EXERCISE AIM
Copy every line that contains the string "error" from the entries below.

Items from a data source

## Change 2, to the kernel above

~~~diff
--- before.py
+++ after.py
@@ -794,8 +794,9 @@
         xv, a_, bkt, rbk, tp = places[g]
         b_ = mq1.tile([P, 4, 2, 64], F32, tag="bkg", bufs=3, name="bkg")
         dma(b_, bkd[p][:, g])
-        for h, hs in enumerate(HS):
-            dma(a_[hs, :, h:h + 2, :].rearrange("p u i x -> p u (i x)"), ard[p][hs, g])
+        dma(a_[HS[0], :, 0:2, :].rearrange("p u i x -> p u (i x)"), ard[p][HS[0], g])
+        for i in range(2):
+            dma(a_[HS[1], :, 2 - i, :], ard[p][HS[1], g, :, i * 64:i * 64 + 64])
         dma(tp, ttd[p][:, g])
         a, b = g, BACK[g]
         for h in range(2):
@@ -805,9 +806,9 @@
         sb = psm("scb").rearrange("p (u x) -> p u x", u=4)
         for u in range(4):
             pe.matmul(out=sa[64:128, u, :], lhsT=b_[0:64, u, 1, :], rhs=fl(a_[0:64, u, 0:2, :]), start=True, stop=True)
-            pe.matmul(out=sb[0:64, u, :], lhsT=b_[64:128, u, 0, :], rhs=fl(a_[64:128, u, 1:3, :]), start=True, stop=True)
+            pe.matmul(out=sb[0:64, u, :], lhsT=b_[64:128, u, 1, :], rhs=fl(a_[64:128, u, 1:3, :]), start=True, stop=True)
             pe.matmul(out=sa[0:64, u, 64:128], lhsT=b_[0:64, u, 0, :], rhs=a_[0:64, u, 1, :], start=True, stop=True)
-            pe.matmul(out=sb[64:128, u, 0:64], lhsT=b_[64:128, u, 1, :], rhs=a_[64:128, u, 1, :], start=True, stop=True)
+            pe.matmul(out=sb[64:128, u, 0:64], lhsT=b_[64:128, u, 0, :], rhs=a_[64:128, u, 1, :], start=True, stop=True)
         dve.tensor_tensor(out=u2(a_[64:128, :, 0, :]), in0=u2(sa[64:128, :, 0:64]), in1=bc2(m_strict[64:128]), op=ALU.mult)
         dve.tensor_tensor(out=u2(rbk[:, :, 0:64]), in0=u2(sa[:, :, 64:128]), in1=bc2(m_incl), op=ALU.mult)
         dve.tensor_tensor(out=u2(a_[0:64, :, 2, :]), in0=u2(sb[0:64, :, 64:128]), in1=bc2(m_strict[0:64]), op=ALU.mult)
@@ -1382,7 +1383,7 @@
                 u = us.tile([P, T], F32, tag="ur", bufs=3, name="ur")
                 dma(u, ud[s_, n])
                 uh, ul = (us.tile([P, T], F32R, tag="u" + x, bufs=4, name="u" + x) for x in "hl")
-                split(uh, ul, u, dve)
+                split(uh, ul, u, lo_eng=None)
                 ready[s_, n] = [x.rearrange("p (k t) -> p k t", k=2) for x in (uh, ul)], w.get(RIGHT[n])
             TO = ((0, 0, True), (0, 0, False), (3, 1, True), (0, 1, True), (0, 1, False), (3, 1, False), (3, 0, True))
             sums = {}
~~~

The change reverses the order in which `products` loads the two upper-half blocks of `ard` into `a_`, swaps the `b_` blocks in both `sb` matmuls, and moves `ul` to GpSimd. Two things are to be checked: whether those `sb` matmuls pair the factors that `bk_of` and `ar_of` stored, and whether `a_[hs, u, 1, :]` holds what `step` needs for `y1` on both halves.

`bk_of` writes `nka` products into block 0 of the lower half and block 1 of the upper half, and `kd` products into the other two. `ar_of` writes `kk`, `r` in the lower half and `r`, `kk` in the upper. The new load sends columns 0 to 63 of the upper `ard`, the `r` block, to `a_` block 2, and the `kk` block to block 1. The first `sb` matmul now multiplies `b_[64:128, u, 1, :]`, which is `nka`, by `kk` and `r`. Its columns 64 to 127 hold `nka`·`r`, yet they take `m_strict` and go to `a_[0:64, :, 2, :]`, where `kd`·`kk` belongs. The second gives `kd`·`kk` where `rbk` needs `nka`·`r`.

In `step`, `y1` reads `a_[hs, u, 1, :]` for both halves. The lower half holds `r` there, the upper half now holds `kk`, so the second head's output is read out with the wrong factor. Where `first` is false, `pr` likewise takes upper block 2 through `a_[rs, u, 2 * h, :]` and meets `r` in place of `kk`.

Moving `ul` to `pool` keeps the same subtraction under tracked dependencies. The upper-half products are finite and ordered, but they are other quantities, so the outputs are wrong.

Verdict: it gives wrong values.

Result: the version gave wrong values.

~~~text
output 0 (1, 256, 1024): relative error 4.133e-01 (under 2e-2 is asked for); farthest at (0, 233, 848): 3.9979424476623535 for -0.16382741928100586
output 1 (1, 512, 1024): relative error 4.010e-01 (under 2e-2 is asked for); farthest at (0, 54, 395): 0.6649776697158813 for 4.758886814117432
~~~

WRITTEN RESPONSE
output 0 (1, 256, 1024): relative error 4.133e-01 (under 2e-2 is asked for); farthest at (0, 233, 848): 3.9979424476623535 for -0.16382741928100586
output 1 (1, 512, 1024): relative error 4.010e-01 (under 2e-2 is asked for); farthest at (0, 54, 395): 0.6649776697158813 for 4.758886814117432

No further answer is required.